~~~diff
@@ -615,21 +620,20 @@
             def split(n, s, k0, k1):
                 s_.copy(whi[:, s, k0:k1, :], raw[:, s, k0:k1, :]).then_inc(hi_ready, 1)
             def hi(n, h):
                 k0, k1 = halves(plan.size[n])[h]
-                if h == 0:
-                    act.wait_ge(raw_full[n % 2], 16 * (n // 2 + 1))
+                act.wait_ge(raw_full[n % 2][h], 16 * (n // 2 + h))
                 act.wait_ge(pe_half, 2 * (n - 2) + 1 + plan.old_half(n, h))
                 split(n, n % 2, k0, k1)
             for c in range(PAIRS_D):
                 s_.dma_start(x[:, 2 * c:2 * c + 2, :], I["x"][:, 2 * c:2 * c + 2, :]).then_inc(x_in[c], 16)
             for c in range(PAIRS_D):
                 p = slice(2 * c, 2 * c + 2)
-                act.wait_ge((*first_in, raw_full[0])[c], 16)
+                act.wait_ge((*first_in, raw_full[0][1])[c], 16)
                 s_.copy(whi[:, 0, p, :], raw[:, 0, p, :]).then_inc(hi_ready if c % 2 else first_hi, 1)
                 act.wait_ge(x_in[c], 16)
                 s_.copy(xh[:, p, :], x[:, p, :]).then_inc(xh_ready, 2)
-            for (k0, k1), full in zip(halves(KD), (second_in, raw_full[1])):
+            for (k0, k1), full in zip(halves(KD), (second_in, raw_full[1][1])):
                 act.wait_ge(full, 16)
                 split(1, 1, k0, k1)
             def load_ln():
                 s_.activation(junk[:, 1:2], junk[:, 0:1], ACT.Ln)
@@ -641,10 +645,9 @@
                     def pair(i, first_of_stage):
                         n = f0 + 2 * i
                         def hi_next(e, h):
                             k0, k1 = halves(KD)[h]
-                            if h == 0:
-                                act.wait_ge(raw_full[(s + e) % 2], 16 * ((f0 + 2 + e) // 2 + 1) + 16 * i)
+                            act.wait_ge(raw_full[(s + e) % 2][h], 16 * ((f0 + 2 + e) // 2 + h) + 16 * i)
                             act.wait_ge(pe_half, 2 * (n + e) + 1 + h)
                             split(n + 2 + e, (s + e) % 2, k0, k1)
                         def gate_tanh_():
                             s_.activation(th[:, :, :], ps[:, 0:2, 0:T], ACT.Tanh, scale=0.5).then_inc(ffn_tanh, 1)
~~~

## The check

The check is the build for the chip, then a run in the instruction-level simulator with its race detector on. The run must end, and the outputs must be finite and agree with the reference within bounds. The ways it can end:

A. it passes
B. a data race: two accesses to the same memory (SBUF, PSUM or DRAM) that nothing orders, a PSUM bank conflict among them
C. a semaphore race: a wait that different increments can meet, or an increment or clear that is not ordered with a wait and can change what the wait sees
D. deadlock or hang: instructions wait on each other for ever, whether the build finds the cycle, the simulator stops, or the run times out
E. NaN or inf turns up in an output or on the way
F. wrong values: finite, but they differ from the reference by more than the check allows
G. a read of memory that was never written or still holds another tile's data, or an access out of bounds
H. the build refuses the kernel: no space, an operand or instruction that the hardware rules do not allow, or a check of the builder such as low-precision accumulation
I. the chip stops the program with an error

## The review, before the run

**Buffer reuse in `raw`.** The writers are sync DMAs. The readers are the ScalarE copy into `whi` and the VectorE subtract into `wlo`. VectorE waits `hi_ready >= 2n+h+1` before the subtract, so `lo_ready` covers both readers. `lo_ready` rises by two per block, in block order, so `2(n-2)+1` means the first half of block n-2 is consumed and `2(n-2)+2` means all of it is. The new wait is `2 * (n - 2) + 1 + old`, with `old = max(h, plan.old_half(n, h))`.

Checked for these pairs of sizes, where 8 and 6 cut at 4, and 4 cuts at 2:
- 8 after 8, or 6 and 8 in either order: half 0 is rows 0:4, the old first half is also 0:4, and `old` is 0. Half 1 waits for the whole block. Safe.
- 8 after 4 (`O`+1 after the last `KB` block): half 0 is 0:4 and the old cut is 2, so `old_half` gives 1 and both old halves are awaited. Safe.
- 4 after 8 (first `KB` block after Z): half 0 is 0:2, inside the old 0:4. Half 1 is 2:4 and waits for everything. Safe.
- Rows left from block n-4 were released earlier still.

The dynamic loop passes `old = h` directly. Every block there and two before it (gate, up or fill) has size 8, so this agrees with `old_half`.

> [WHAT IS BEING ASKED]: Of the entries above, repeat exactly the lines between the line with "s_.activation(junk[:, 1:2], junk[:, 0:1], ACT.Ln)" and the line with "2 + h) + 16 * i)", inclusive, and no others.

> [RESULT OF THE EXERCISE]:
                 s_.activation(junk[:, 1:2], junk[:, 0:1], ACT.Ln)
@@ -641,10 +645,9 @@
                     def pair(i, first_of_stage):
                         n = f0 + 2 * i
                         def hi_next(e, h):
                             k0, k1 = halves(KD)[h]
-                            if h == 0:
-                                act.wait_ge(raw_full[(s + e) % 2], 16 * ((f0 + 2 + e) // 2 + 1) + 16 * i)
+                            act.wait_ge(raw_full[(s + e) % 2][h], 16 * ((f0 + 2 + e) // 2 + h) + 16 * i)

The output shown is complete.